Task to carry out: Please return every line in the entries below with the word "goes" in it.

Data for this exercise:

○ ○ ○ ○ ○ ○ ○

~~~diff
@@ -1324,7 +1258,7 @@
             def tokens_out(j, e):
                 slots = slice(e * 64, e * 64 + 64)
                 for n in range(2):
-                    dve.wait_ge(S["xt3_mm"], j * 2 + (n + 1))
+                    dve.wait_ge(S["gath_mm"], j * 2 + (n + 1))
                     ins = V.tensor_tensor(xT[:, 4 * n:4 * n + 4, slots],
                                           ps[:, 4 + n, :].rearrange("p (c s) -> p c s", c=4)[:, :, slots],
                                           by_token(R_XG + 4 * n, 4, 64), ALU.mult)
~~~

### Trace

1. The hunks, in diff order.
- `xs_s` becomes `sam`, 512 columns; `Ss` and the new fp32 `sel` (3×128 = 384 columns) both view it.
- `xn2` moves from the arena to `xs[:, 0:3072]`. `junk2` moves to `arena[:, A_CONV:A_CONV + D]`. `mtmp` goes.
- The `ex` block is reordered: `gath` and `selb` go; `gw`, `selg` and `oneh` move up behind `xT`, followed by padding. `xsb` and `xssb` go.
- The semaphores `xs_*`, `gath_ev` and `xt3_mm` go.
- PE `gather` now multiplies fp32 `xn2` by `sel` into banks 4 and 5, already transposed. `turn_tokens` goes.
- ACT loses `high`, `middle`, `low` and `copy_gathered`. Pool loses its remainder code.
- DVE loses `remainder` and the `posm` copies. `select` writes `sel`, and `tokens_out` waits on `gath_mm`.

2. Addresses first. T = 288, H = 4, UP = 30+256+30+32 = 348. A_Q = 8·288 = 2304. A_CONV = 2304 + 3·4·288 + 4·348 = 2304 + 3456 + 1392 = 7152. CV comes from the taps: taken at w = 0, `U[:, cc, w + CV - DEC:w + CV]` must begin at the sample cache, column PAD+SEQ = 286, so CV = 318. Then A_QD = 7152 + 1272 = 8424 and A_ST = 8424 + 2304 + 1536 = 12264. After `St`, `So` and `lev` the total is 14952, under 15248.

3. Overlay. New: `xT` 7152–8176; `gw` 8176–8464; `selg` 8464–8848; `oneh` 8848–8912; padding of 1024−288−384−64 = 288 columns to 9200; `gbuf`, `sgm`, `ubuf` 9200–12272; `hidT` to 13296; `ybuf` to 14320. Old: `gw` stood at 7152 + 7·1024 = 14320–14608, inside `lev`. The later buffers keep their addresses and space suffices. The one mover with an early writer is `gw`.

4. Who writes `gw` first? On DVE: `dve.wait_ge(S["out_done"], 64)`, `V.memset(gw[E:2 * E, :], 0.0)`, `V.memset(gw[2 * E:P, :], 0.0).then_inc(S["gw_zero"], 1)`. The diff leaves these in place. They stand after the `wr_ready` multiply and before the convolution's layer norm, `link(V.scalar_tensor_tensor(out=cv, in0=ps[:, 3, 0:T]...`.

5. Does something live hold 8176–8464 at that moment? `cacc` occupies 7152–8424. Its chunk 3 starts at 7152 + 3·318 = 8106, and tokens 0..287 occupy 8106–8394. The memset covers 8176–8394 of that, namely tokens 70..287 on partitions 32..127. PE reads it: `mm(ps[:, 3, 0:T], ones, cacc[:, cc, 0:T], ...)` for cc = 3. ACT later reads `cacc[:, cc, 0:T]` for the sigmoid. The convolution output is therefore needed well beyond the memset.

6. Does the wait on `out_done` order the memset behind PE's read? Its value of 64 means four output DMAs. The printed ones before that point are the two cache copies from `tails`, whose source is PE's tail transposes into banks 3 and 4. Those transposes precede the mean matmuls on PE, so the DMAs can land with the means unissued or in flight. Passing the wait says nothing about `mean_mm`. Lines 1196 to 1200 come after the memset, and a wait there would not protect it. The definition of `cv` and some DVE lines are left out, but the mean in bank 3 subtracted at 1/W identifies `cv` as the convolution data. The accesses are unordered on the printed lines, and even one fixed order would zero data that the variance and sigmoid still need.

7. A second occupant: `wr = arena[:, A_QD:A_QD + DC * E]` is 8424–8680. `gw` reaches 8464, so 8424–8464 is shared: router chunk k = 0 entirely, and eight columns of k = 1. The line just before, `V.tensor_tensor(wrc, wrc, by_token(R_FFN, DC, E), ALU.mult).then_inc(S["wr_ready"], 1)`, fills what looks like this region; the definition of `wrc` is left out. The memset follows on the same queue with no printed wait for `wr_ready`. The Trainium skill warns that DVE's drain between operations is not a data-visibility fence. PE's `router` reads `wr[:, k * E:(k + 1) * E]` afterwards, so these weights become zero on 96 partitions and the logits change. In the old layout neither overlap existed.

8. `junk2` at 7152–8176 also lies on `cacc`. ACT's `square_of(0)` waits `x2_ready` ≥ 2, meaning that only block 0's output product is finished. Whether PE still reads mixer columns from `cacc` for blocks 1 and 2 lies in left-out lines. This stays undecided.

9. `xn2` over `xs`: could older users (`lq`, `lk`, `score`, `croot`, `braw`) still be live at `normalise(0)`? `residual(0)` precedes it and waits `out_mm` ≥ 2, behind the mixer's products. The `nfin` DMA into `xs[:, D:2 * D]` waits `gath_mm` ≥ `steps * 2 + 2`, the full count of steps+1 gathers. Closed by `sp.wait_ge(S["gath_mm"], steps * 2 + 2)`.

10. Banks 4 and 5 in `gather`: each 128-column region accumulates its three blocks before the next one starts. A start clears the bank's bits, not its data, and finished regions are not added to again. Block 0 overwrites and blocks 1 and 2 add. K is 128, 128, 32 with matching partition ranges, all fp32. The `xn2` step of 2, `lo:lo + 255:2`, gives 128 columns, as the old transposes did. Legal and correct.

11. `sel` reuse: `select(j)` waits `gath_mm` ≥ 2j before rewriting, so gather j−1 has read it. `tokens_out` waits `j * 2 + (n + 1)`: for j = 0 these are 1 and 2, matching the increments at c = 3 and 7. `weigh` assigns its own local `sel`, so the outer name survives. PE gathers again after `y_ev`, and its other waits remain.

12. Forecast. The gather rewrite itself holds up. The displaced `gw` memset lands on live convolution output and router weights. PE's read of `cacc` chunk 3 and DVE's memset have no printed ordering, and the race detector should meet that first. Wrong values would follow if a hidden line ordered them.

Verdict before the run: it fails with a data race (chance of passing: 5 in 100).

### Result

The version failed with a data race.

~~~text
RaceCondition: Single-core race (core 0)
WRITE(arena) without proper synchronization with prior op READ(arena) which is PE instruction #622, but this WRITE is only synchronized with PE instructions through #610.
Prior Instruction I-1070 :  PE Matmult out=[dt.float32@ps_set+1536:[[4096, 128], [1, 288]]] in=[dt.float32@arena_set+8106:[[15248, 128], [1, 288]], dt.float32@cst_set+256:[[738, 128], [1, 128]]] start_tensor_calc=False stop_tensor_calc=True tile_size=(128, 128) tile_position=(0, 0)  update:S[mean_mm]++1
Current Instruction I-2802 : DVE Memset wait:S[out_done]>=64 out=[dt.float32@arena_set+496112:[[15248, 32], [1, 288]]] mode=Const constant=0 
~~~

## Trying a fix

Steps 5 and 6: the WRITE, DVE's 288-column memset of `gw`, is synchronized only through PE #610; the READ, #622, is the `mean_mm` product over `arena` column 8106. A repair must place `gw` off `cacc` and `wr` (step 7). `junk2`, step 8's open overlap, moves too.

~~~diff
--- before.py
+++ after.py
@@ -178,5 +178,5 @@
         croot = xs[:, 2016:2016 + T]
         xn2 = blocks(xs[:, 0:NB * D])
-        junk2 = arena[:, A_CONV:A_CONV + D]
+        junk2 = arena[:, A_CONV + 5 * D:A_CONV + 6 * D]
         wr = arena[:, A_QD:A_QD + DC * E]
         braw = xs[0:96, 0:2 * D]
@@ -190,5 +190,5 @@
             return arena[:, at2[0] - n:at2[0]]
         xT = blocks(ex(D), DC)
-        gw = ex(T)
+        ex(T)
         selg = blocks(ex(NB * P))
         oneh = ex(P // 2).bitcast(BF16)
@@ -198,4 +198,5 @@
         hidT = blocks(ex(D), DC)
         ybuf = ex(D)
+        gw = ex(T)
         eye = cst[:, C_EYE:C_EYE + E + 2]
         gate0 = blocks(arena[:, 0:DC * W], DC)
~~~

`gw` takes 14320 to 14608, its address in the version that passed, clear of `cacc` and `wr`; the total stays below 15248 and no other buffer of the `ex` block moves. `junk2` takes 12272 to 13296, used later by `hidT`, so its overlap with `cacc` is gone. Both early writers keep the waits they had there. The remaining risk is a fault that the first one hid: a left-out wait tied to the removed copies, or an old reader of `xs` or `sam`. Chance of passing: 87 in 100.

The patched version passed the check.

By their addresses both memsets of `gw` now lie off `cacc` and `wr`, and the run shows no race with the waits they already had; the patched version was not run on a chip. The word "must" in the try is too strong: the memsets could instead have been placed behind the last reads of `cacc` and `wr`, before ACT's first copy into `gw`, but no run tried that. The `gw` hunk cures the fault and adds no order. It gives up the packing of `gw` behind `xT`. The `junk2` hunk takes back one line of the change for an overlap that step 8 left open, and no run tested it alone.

○ ○ ○ ○ ○ ○ ○

Response:
- `xn2` moves from the arena to `xs[:, 0:3072]`. `junk2` moves to `arena[:, A_CONV:A_CONV + D]`. `mtmp` goes.
- PE `gather` now multiplies fp32 `xn2` by `sel` into banks 4 and 5, already transposed. `turn_tokens` goes.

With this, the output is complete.